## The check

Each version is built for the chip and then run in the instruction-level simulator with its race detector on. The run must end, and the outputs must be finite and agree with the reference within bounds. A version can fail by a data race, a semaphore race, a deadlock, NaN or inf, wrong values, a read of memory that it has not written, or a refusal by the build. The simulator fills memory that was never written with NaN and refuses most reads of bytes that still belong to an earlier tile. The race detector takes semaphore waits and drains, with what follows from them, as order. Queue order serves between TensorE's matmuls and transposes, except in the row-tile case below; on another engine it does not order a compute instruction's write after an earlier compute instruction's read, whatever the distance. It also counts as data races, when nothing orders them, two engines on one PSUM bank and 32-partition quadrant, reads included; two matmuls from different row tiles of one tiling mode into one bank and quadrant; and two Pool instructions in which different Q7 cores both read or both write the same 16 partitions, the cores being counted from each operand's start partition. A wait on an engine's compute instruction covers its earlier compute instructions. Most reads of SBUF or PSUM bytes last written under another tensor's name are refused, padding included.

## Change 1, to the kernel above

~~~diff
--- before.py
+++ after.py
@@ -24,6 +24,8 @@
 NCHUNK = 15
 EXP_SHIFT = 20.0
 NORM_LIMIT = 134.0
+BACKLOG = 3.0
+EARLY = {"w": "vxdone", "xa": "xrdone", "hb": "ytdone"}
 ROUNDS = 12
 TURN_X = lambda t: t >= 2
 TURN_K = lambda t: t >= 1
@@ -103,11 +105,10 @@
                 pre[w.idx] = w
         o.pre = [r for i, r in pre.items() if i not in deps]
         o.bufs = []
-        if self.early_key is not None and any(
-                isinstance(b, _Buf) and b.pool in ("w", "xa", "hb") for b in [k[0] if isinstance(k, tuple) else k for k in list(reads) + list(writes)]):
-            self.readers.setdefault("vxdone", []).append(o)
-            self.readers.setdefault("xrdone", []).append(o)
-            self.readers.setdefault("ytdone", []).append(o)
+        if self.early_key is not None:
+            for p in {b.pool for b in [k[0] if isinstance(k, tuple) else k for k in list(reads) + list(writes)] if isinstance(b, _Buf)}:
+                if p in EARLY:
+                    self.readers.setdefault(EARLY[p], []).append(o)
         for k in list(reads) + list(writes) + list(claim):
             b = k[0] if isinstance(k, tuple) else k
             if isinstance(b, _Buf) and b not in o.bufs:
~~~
---*---
#### WHAT IS EXPECTED:
Everything from the line with "TURN_K = lambda t: t >= 1" through the last line of the material above should be echoed exactly, and nothing else.

#### ANSWER SECTION:
 TURN_K = lambda t: t >= 1
@@ -103,11 +105,10 @@
                 pre[w.idx] = w
         o.pre = [r for i, r in pre.items() if i not in deps]
         o.bufs = []
-        if self.early_key is not None and any(
-                isinstance(b, _Buf) and b.pool in ("w", "xa", "hb") for b in [k[0] if isinstance(k, tuple) else k for k in list(reads) + list(writes)]):
-            self.readers.setdefault("vxdone", []).append(o)
-            self.readers.setdefault("xrdone", []).append(o)
-            self.readers.setdefault("ytdone", []).append(o)
+        if self.early_key is not None:
+            for p in {b.pool for b in [k[0] if isinstance(k, tuple) else k for k in list(reads) + list(writes)] if isinstance(b, _Buf)}:
+                if p in EARLY:
+                    self.readers.setdefault(EARLY[p], []).append(o)
         for k in list(reads) + list(writes) + list(claim):
             b = k[0] if isinstance(k, tuple) else k
             if isinstance(b, _Buf) and b not in o.bufs:
~~~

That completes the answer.